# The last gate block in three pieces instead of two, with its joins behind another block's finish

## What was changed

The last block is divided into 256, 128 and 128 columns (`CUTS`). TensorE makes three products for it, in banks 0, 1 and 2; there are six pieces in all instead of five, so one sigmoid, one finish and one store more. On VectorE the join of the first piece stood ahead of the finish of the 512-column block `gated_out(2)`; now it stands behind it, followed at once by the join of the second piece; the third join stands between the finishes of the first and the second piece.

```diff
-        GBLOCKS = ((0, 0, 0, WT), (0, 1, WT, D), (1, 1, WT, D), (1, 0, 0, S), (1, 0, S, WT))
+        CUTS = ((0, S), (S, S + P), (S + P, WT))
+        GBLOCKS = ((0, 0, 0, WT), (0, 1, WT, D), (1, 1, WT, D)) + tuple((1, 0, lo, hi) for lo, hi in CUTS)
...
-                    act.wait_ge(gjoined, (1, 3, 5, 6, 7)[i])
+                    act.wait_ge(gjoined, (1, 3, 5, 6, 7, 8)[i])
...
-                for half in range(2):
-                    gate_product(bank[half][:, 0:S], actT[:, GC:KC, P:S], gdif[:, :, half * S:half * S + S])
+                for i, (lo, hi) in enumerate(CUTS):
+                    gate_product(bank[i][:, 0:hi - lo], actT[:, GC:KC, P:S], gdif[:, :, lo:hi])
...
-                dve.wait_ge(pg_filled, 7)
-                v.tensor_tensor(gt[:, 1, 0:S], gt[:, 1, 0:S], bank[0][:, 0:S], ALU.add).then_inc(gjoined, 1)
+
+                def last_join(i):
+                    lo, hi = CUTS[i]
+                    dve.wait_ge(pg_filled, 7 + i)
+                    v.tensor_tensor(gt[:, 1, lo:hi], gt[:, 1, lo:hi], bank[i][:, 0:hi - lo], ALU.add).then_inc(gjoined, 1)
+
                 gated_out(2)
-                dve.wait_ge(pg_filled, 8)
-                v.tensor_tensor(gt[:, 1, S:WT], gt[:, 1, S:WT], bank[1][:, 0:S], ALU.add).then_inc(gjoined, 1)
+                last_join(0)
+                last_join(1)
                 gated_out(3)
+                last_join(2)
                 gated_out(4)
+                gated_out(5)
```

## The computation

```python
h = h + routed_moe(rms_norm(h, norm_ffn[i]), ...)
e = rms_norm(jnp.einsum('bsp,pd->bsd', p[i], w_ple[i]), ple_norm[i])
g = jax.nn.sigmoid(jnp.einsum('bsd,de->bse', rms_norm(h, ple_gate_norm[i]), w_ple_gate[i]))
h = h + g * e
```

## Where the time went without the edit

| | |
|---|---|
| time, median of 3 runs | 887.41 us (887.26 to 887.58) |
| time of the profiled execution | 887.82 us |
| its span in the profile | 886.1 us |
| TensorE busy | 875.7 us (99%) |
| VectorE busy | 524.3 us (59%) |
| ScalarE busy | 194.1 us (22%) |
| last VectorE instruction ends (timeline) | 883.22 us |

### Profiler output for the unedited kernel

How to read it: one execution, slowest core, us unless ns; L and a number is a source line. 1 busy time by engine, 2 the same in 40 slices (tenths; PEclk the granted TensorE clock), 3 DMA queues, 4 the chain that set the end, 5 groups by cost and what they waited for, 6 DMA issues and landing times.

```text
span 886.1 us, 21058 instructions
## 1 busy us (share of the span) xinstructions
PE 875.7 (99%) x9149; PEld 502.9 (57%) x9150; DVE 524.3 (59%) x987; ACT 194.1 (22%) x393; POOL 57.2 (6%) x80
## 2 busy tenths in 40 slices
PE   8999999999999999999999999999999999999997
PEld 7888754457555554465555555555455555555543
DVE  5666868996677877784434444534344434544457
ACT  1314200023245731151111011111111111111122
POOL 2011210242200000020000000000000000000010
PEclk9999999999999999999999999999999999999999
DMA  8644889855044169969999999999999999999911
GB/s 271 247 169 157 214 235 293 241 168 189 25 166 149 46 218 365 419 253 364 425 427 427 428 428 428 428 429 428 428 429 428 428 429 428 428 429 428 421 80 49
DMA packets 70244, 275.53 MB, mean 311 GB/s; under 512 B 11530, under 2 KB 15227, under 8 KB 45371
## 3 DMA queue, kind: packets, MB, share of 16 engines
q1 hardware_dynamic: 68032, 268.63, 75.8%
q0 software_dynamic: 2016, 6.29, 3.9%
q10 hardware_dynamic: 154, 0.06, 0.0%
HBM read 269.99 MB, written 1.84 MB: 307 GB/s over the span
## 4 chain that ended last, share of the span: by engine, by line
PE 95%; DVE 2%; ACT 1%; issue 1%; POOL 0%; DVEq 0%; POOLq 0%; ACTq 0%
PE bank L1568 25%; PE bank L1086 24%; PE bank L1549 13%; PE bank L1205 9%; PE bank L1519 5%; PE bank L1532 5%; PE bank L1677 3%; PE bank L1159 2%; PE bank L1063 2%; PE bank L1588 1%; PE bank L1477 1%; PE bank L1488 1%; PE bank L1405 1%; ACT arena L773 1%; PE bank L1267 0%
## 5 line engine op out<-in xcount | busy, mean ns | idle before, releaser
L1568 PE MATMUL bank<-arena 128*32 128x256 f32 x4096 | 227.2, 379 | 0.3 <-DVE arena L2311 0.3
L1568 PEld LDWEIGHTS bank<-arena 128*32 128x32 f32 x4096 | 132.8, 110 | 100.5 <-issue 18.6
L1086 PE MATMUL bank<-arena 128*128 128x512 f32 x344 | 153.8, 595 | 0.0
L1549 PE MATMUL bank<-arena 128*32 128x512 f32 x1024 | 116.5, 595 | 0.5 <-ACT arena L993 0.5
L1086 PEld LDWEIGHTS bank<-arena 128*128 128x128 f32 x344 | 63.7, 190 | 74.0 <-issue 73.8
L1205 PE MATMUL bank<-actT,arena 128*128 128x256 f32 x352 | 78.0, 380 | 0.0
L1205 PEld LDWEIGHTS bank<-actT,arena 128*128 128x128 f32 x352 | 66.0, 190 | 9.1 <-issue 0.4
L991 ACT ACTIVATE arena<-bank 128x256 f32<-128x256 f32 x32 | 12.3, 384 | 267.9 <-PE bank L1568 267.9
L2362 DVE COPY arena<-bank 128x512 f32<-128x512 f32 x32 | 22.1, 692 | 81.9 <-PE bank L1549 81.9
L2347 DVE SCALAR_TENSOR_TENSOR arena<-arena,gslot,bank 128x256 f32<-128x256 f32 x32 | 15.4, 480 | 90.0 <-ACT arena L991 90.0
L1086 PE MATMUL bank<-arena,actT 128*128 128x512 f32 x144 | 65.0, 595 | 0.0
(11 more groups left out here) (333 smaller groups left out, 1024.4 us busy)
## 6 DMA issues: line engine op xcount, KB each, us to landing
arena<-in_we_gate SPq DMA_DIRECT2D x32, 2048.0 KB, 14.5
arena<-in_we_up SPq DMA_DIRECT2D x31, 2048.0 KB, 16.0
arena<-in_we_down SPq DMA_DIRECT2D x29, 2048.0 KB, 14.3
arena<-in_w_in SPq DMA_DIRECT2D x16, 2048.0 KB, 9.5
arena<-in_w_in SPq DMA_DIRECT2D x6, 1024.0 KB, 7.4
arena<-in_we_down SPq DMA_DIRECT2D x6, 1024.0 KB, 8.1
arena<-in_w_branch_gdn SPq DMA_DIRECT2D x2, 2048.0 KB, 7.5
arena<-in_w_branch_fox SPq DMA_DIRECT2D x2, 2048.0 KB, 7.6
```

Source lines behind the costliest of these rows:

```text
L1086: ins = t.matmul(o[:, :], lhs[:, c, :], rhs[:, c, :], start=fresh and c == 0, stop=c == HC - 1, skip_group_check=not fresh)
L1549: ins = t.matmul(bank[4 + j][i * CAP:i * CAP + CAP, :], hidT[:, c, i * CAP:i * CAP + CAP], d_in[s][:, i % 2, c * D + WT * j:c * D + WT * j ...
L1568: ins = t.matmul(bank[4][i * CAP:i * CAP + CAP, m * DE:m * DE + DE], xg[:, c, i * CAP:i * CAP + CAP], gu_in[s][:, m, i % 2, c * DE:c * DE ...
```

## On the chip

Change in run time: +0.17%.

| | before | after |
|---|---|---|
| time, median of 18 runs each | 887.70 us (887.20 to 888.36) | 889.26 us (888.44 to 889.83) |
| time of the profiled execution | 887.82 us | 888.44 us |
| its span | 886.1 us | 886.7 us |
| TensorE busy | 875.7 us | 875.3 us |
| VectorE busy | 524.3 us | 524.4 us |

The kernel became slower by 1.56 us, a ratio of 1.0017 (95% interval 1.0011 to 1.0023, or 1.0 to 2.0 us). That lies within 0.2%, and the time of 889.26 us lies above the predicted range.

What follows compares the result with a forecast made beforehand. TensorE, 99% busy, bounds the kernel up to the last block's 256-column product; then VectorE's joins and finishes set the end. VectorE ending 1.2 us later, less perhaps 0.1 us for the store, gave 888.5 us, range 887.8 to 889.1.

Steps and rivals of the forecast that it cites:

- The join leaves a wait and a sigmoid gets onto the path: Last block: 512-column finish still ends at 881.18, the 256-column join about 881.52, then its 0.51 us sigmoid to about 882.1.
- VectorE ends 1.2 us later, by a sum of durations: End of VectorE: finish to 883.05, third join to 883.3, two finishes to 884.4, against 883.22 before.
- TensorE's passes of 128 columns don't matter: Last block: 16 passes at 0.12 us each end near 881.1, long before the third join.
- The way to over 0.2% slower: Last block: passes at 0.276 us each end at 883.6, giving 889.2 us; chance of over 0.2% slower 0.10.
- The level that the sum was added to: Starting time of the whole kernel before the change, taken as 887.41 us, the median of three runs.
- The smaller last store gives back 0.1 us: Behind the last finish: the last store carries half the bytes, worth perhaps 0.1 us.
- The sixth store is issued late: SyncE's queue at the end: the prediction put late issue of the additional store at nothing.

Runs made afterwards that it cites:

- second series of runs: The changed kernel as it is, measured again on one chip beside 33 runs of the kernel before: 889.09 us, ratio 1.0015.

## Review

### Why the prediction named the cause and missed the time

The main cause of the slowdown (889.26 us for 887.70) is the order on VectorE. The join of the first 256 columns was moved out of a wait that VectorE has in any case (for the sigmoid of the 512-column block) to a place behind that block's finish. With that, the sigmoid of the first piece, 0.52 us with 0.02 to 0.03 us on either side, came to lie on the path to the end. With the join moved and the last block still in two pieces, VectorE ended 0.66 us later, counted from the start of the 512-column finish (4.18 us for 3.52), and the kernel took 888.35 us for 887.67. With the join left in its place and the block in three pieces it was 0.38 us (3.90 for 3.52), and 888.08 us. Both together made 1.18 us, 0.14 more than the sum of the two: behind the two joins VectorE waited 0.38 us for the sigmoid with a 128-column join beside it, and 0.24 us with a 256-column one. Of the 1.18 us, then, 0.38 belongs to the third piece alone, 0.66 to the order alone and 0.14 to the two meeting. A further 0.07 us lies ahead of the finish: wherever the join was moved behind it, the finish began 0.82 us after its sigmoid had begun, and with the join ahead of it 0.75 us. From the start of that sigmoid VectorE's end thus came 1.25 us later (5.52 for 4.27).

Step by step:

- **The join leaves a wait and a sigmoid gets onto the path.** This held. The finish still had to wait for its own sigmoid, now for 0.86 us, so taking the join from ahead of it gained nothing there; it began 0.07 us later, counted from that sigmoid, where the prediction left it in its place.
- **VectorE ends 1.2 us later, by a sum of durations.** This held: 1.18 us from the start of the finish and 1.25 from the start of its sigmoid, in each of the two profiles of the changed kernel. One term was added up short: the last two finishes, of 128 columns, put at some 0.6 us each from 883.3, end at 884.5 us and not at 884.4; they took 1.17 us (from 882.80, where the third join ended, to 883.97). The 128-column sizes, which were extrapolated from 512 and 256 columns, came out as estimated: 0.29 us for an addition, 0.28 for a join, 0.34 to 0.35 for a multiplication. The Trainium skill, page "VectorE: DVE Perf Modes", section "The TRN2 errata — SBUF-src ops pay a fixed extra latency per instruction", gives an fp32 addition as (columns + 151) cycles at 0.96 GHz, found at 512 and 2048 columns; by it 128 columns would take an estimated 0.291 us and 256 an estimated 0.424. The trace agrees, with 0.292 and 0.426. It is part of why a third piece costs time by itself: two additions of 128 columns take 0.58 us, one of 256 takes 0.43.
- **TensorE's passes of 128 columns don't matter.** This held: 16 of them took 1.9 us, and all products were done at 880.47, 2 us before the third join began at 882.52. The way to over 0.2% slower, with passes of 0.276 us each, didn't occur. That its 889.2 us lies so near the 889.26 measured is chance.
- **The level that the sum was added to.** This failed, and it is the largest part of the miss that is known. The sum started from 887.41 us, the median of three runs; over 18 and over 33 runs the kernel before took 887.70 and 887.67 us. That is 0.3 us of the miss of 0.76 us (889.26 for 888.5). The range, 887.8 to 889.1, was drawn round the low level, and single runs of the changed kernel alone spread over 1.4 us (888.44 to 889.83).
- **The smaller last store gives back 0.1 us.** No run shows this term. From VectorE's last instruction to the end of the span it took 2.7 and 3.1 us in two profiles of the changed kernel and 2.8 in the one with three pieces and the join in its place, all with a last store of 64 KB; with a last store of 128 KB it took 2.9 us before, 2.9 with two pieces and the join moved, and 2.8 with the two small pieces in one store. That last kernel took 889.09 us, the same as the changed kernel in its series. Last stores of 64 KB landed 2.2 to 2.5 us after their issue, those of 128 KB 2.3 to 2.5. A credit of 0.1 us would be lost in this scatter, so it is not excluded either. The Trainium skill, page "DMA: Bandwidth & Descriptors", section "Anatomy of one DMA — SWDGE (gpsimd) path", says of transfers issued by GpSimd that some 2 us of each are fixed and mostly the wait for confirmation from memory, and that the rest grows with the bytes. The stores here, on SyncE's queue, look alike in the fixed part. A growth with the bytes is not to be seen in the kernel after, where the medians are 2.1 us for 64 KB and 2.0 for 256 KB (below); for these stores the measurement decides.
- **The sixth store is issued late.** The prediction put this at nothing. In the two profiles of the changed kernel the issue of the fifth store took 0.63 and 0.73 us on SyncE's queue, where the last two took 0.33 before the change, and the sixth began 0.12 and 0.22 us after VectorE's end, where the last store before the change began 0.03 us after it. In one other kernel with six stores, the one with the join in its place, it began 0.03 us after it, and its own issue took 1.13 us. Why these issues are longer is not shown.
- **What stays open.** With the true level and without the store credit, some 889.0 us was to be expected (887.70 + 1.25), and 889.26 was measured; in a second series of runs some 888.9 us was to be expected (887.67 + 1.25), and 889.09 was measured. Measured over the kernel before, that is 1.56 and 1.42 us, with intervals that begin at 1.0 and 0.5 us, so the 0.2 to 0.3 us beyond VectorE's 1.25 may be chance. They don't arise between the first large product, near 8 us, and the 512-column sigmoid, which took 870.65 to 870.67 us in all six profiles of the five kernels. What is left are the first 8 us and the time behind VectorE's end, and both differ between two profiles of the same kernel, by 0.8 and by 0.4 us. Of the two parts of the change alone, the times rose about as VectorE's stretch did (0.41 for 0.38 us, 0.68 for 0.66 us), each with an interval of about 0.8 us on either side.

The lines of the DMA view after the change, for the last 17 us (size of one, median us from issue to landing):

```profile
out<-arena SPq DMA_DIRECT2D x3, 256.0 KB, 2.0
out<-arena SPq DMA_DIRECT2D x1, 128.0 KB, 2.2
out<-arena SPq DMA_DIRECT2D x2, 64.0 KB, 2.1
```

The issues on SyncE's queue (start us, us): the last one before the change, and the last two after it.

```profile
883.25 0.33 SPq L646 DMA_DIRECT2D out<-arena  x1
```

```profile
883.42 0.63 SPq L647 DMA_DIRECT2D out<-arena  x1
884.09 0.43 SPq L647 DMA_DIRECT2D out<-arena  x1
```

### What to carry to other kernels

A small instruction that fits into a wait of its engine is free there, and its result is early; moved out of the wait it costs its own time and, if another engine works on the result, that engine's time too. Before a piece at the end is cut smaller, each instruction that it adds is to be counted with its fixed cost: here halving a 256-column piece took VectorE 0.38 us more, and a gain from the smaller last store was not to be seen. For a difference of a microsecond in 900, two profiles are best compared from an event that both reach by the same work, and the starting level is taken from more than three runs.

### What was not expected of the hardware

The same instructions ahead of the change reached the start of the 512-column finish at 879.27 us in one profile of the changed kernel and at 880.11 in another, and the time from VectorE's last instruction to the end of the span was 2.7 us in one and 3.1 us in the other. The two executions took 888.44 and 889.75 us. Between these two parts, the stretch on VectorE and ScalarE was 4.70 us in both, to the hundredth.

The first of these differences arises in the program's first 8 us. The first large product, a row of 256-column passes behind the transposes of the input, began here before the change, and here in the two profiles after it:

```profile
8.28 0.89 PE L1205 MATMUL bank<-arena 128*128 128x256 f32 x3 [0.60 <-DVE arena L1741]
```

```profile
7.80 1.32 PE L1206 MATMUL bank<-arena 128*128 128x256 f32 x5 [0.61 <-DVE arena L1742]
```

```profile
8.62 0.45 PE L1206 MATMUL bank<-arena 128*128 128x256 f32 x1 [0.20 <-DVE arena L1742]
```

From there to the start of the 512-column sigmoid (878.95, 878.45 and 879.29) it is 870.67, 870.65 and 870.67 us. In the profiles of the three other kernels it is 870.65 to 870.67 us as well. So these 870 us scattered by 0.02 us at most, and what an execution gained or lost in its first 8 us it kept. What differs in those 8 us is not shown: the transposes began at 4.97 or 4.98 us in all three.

------------------------------------------------------------------------

TASK ITEM:
Your task is to show every line of the listing above containing "LDWEIGHTS".

EXPECTED OUTPUT:
L1568 PEld LDWEIGHTS bank<-arena 128*32 128x32 f32 x4096 | 132.8, 110 | 100.5 <-issue 18.6
L1086 PEld LDWEIGHTS bank<-arena 128*128 128x128 f32 x344 | 63.7, 190 | 74.0 <-issue 73.8
L1205 PEld LDWEIGHTS bank<-actT,arena 128*128 128x128 f32 x352 | 66.0, 190 | 9.1 <-issue 0.4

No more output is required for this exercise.